Look through the records, and whenever a line includes the word "before", copy it.

#### Supplied information

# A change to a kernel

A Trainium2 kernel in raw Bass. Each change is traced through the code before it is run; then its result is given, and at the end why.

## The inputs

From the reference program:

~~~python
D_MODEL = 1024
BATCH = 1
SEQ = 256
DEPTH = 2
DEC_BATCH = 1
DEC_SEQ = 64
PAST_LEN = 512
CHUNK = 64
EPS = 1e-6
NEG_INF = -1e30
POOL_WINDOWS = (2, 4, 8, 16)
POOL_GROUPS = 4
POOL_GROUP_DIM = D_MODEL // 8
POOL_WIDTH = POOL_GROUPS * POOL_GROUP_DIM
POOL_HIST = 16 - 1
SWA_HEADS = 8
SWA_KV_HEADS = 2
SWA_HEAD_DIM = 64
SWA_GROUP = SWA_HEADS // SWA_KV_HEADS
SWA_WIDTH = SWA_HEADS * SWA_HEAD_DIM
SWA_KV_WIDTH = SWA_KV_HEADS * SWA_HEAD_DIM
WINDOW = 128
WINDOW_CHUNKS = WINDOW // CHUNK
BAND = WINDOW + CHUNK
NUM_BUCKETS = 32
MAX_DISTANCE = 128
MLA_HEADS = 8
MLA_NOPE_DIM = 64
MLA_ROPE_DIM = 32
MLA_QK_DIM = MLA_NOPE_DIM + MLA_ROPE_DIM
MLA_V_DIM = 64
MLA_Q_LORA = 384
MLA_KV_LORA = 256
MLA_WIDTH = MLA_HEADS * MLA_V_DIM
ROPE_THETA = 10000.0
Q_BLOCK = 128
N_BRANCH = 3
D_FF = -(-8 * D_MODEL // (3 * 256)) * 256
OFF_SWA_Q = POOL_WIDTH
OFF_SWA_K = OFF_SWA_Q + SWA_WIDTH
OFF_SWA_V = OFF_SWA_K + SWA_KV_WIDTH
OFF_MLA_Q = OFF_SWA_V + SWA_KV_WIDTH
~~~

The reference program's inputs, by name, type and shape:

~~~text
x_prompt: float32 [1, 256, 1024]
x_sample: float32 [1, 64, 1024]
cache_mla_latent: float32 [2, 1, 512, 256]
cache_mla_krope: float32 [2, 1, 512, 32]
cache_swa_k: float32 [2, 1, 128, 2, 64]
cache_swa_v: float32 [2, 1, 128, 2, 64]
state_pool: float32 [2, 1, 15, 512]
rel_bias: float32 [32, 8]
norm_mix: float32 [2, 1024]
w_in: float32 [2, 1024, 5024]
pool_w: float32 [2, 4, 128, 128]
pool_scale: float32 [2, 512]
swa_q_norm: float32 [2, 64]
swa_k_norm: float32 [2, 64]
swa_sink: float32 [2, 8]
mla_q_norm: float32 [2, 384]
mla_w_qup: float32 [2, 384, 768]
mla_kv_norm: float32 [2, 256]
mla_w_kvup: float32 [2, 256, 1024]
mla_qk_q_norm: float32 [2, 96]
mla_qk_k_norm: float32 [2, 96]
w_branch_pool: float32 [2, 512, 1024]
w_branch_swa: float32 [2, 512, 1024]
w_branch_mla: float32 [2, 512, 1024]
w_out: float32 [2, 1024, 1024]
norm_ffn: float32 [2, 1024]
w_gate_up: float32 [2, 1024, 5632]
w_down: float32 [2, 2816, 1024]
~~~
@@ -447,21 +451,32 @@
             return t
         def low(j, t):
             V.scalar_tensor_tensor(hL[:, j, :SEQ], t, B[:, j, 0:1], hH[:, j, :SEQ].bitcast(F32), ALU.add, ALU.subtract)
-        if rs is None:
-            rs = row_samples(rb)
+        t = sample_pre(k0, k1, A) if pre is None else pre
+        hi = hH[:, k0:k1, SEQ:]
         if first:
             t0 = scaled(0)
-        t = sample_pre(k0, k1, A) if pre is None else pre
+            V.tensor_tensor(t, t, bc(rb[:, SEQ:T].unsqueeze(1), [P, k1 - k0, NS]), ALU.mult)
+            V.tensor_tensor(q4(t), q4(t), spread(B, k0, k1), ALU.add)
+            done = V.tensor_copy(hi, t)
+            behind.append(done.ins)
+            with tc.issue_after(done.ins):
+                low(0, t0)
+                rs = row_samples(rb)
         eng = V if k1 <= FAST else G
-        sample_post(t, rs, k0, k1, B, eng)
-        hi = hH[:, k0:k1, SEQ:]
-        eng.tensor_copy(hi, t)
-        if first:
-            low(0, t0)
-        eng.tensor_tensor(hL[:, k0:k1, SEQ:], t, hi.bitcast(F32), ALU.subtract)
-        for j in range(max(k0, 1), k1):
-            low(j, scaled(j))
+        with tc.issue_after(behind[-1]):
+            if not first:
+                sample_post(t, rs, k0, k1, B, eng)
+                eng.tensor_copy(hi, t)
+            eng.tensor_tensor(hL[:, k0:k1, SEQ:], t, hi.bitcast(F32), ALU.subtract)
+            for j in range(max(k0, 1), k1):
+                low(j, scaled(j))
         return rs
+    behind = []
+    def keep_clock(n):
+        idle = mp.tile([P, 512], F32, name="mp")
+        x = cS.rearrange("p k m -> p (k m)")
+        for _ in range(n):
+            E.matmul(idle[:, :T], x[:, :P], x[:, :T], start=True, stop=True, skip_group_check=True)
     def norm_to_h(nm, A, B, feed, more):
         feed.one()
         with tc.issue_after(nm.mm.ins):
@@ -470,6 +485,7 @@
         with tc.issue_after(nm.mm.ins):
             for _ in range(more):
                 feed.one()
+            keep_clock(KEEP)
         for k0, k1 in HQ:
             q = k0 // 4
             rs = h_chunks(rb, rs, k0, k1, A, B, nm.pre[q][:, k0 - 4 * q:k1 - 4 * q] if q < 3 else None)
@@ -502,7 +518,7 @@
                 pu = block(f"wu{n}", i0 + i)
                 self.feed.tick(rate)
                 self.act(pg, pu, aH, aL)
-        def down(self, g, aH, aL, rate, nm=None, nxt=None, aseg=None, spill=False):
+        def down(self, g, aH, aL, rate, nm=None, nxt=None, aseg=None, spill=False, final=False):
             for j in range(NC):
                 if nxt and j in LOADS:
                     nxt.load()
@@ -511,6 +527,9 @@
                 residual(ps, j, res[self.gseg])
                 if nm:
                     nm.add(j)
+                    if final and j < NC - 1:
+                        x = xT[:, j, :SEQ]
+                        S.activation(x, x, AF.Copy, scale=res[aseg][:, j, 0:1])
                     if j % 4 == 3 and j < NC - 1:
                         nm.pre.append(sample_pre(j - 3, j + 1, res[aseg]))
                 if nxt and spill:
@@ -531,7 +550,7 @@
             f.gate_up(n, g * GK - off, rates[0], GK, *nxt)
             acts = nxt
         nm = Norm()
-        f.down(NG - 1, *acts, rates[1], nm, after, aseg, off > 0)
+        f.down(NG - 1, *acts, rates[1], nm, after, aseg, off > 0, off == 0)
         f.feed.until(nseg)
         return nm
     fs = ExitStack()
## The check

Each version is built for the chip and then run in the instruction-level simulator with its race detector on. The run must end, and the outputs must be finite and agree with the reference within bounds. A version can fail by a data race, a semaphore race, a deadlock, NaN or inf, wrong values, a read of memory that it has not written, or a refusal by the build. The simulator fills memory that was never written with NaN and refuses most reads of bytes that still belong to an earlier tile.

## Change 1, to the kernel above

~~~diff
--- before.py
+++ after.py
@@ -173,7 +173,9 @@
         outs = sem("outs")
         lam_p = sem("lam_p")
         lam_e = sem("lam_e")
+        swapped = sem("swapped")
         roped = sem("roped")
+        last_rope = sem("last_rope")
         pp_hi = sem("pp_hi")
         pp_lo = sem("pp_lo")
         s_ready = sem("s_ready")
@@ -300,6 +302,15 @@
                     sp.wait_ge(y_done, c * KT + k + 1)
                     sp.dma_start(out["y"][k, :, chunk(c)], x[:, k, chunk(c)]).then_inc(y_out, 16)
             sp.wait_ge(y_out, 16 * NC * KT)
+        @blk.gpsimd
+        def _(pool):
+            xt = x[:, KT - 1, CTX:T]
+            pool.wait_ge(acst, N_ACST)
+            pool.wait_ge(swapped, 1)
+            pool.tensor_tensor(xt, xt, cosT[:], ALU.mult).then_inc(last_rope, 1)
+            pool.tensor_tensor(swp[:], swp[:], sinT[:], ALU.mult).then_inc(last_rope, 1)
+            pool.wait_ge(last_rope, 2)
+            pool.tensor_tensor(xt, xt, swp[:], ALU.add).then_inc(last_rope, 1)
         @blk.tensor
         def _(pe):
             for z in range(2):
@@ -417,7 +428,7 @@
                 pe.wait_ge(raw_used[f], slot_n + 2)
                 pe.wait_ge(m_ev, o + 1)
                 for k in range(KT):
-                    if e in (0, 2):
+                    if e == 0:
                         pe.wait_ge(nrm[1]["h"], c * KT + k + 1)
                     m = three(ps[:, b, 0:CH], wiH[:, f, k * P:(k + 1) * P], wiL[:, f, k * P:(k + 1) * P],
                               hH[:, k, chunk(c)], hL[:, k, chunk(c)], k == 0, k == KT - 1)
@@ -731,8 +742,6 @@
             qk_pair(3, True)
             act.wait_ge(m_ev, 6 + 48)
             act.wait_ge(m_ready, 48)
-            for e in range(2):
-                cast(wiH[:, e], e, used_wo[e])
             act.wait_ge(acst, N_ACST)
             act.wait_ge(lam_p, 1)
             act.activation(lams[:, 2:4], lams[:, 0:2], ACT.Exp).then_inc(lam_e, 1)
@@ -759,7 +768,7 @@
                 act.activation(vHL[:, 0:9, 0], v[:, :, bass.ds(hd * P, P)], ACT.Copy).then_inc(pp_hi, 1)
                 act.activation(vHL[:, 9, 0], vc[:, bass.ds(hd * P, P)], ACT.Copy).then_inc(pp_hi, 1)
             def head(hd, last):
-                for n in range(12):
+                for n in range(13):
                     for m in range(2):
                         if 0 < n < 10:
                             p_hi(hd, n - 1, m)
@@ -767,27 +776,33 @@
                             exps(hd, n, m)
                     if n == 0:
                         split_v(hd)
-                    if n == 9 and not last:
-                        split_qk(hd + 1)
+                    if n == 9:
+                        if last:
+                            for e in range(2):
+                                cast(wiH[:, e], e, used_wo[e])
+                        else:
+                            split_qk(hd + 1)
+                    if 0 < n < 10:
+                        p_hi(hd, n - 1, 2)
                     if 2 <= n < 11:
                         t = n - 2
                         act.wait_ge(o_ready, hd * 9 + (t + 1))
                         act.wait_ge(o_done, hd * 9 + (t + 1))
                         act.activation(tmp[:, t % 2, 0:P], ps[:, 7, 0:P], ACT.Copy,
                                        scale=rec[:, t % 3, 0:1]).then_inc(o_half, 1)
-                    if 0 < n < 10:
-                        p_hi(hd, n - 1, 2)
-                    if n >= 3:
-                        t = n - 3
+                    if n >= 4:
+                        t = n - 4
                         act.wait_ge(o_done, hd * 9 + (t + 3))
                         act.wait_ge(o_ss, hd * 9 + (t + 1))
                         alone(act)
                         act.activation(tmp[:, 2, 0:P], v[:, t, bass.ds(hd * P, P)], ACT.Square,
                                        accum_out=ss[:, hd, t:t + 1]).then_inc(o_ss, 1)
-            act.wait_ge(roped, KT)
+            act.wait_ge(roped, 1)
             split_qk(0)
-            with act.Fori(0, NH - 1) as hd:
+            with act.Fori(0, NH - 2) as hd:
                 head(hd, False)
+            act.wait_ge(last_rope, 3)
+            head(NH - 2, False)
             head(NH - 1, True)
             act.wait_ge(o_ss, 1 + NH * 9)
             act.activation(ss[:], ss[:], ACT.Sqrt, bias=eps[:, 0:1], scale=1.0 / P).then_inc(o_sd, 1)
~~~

########

▶ **Response to this exercise**
A Trainium2 kernel in raw Bass. Each change is traced through the code before it is run; then its result is given, and at the end why.
--- before.py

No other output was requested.